WORK TASK >> Search the material for the word "spreads" and copy every line in which it occurs.
--- ENTRIES SHOWN ---
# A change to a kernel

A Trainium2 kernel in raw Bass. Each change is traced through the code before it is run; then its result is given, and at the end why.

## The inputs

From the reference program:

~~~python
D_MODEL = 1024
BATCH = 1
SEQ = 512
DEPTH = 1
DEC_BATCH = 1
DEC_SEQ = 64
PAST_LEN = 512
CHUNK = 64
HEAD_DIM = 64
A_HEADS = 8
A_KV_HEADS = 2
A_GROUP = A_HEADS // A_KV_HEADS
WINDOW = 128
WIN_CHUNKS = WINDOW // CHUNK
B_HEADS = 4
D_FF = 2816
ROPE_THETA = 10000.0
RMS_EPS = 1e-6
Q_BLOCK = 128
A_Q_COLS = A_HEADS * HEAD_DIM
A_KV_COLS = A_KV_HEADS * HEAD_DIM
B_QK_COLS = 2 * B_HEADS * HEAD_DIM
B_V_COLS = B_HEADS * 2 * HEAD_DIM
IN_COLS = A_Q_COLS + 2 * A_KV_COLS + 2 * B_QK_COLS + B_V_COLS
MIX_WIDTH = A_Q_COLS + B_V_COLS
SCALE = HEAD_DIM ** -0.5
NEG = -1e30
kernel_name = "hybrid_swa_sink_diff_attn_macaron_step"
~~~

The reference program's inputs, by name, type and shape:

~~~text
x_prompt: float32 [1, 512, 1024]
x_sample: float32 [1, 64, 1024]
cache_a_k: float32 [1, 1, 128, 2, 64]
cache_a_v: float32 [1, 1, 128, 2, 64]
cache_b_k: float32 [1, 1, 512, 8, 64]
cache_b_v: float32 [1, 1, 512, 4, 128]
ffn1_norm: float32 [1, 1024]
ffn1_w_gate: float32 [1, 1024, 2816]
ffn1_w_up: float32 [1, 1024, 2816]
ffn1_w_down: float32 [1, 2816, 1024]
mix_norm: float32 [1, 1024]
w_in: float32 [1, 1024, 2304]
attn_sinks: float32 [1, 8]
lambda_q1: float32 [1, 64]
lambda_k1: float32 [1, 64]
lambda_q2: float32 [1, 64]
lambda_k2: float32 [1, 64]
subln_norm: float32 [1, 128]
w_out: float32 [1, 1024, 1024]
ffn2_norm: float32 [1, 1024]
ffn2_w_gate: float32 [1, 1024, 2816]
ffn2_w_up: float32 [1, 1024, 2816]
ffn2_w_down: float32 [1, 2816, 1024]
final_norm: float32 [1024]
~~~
---
--- ENTRIES SHOWN ---
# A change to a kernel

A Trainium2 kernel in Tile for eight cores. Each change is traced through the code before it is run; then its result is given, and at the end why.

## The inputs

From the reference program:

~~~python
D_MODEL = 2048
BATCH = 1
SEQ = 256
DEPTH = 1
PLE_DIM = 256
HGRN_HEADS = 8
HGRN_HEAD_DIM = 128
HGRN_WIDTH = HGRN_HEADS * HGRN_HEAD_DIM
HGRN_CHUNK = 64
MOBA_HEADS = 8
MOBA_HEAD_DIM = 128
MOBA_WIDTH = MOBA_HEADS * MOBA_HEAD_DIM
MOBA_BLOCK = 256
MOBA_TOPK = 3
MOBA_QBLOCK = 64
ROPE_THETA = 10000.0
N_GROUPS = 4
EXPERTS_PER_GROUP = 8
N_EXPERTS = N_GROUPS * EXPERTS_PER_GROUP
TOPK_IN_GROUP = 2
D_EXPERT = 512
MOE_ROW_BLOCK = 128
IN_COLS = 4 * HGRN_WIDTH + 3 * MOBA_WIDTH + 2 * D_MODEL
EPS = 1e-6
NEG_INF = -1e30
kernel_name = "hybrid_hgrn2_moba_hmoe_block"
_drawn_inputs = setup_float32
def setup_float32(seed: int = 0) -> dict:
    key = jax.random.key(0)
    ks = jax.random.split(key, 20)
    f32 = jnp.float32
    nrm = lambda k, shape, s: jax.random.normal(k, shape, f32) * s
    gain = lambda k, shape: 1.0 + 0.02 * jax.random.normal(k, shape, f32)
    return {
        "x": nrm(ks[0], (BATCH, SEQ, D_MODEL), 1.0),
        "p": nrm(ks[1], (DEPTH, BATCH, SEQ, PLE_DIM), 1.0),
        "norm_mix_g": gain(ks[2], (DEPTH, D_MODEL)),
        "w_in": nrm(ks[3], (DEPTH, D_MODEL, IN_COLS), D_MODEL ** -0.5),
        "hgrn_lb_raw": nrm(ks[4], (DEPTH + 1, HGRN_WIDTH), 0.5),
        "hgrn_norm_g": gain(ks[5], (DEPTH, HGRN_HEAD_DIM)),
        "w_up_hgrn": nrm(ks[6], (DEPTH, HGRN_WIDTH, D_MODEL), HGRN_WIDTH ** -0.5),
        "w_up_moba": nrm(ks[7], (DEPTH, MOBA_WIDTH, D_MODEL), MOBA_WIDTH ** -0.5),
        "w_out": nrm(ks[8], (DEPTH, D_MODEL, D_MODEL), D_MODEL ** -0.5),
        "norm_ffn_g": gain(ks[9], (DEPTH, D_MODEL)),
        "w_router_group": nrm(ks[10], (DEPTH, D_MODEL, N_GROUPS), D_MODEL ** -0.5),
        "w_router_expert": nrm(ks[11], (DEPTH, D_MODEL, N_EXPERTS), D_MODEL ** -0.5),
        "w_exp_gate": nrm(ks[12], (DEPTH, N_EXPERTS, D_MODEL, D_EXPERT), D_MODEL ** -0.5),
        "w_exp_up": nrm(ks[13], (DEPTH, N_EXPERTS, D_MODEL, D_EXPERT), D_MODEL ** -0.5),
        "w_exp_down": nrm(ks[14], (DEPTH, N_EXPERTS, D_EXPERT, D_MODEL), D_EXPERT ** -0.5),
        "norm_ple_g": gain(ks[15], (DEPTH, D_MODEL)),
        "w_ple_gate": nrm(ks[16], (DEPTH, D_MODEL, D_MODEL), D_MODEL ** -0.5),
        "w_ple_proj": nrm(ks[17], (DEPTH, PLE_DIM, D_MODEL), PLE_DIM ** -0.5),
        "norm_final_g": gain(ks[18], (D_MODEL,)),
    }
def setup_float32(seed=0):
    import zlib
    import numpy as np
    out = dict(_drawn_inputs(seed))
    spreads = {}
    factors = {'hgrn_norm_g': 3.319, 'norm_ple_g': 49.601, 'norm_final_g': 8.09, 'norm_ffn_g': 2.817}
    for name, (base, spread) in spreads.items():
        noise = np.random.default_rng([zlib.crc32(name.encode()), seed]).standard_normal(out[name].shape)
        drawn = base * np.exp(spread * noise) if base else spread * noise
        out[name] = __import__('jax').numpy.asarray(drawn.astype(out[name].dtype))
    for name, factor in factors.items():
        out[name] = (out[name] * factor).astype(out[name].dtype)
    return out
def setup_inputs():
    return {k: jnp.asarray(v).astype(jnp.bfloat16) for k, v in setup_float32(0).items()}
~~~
---
OUTPUT FOR THIS EXERCISE >>
    spreads = {}
    for name, (base, spread) in spreads.items():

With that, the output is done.